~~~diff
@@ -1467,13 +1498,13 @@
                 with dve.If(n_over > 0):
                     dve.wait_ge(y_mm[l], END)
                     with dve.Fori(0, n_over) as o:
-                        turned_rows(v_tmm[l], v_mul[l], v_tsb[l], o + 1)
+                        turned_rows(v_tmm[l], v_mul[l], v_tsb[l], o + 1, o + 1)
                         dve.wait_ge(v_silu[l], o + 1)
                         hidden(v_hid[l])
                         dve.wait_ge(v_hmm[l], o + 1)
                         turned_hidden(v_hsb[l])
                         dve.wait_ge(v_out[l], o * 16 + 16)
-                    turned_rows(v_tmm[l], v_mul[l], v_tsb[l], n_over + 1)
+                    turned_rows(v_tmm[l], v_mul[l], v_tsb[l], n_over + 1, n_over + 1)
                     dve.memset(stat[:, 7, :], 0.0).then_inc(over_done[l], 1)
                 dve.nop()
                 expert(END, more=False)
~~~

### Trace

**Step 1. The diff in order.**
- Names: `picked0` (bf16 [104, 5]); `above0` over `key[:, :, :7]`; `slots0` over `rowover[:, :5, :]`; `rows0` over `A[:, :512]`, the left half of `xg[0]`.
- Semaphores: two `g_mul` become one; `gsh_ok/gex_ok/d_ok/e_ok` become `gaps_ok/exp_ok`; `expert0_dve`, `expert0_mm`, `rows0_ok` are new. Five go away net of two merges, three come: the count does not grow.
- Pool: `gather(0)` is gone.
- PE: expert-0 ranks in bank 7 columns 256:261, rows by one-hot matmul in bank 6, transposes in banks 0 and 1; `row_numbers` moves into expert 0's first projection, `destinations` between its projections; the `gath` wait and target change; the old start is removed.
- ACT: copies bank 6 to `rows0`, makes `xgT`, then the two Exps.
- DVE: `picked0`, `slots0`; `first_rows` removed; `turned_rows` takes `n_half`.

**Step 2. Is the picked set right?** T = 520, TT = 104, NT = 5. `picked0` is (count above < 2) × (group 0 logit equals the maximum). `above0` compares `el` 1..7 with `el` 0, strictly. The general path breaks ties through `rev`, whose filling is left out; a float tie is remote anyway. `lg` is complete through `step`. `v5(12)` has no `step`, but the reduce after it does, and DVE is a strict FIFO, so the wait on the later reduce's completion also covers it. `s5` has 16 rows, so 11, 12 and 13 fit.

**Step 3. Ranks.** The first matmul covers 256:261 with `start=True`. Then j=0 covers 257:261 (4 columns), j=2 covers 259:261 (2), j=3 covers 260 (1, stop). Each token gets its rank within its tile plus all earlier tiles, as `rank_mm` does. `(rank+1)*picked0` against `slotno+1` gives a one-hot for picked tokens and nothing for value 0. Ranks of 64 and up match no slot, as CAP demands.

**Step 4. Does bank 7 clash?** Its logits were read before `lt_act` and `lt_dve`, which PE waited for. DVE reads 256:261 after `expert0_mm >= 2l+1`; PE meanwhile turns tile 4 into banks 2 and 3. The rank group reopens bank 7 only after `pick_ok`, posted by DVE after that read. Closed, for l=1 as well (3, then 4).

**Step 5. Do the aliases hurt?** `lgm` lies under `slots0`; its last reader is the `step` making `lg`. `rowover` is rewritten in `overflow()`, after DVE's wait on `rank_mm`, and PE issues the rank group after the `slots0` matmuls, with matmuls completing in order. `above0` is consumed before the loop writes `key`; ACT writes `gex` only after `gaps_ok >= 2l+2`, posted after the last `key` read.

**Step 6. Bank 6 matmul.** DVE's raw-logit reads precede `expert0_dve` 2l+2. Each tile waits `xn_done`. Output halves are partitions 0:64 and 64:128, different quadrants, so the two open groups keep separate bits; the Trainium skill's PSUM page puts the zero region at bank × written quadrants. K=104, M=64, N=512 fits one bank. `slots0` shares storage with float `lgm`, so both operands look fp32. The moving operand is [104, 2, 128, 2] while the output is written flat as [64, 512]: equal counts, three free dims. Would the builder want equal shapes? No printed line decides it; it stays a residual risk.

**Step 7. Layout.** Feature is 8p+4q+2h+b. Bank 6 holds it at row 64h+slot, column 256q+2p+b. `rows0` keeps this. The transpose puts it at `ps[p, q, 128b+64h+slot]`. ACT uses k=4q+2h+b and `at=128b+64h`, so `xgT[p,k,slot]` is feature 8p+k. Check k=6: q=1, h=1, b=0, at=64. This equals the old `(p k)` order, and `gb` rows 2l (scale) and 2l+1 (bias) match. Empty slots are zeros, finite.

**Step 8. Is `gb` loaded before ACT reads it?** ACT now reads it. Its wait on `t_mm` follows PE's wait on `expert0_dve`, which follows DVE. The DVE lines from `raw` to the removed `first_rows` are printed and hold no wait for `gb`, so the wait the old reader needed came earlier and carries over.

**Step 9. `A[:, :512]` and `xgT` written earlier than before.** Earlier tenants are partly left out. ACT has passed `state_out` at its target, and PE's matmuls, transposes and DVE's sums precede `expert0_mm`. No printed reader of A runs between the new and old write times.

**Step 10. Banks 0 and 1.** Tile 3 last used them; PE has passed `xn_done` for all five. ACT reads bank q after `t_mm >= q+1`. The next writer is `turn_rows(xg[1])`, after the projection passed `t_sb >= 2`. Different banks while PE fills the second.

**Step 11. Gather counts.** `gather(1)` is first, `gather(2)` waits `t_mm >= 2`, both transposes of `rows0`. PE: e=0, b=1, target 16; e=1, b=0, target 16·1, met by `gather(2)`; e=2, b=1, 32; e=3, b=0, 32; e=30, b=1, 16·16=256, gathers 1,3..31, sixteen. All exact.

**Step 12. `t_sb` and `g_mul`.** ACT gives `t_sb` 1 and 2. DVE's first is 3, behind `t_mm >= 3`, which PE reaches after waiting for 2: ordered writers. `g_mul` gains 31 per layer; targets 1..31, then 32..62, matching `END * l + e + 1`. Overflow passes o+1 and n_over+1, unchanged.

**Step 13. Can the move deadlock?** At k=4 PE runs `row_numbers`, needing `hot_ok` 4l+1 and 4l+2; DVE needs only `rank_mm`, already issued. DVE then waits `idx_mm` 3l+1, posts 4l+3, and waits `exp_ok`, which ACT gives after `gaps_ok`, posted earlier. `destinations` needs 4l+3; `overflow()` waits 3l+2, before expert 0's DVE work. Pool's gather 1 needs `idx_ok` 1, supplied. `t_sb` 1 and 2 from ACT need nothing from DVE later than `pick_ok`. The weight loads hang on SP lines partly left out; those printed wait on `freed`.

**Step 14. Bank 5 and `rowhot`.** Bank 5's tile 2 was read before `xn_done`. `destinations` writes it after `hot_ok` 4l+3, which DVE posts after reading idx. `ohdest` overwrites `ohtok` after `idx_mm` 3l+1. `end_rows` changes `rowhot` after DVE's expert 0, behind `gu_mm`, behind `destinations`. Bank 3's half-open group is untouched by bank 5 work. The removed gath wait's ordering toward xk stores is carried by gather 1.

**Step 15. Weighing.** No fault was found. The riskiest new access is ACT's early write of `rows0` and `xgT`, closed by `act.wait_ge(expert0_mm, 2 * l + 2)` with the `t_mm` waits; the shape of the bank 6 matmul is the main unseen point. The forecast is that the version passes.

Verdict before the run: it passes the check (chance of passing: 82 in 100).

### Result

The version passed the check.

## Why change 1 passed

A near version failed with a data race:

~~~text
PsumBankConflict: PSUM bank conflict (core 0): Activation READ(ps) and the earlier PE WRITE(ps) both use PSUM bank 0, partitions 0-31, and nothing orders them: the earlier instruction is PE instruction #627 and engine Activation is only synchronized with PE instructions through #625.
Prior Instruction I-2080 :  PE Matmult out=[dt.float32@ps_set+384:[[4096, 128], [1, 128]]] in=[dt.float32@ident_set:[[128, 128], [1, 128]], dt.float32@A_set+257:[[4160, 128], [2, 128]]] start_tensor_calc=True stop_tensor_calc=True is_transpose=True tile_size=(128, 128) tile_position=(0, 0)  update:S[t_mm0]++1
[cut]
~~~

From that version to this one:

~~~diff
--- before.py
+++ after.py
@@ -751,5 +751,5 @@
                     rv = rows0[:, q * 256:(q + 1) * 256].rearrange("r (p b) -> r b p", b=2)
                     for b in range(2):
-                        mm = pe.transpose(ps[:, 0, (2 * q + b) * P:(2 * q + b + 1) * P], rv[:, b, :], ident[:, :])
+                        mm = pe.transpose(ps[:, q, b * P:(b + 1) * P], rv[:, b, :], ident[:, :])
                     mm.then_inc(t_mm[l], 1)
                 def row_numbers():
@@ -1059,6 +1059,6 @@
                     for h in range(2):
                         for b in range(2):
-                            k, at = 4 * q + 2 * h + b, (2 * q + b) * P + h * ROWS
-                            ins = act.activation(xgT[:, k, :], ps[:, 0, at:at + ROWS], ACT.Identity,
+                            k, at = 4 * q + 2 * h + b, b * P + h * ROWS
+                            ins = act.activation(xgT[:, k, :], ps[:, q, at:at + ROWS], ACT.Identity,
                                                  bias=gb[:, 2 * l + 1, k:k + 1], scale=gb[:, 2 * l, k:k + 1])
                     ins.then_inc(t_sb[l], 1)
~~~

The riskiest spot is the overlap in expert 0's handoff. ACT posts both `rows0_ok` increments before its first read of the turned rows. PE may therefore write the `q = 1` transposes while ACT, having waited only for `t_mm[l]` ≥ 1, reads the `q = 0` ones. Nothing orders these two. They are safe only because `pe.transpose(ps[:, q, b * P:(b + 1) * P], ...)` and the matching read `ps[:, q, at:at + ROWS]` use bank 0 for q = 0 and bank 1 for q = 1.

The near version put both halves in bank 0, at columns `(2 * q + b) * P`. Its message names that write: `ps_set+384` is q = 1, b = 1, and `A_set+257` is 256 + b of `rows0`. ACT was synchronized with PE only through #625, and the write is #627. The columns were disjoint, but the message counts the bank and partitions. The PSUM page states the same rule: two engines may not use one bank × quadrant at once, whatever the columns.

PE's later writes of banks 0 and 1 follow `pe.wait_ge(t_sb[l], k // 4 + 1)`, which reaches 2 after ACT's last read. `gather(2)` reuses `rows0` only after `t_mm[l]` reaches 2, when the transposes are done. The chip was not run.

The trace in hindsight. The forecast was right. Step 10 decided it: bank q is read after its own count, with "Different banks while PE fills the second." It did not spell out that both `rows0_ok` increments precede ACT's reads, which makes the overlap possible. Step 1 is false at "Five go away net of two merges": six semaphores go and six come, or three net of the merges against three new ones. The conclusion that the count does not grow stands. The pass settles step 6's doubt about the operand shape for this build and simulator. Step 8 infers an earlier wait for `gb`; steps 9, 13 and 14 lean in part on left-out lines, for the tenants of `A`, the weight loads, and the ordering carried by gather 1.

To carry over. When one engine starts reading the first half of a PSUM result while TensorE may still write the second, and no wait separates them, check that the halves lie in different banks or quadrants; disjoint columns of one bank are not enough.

● **YOUR INSTRUCTIONS**
In the entries above, some lines hold the string "posted". Copy each of them.

● **TASK RESULT**
**Step 4. Does bank 7 clash?** Its logits were read before `lt_act` and `lt_dve`, which PE waited for. DVE reads 256:261 after `expert0_mm >= 2l+1`; PE meanwhile turns tile 4 into banks 2 and 3. The rank group reopens bank 7 only after `pick_ok`, posted by DVE after that read. Closed, for l=1 as well (3, then 4).
**Step 5. Do the aliases hurt?** `lgm` lies under `slots0`; its last reader is the `step` making `lg`. `rowover` is rewritten in `overflow()`, after DVE's wait on `rank_mm`, and PE issues the rank group after the `slots0` matmuls, with matmuls completing in order. `above0` is consumed before the loop writes `key`; ACT writes `gex` only after `gaps_ok >= 2l+2`, posted after the last `key` read.
**Step 13. Can the move deadlock?** At k=4 PE runs `row_numbers`, needing `hot_ok` 4l+1 and 4l+2; DVE needs only `rank_mm`, already issued. DVE then waits `idx_mm` 3l+1, posts 4l+3, and waits `exp_ok`, which ACT gives after `gaps_ok`, posted earlier. `destinations` needs 4l+3; `overflow()` waits 3l+2, before expert 0's DVE work. Pool's gather 1 needs `idx_ok` 1, supplied. `t_sb` 1 and 2 from ACT need nothing from DVE later than `pick_ok`. The weight loads hang on SP lines partly left out; those printed wait on `freed`.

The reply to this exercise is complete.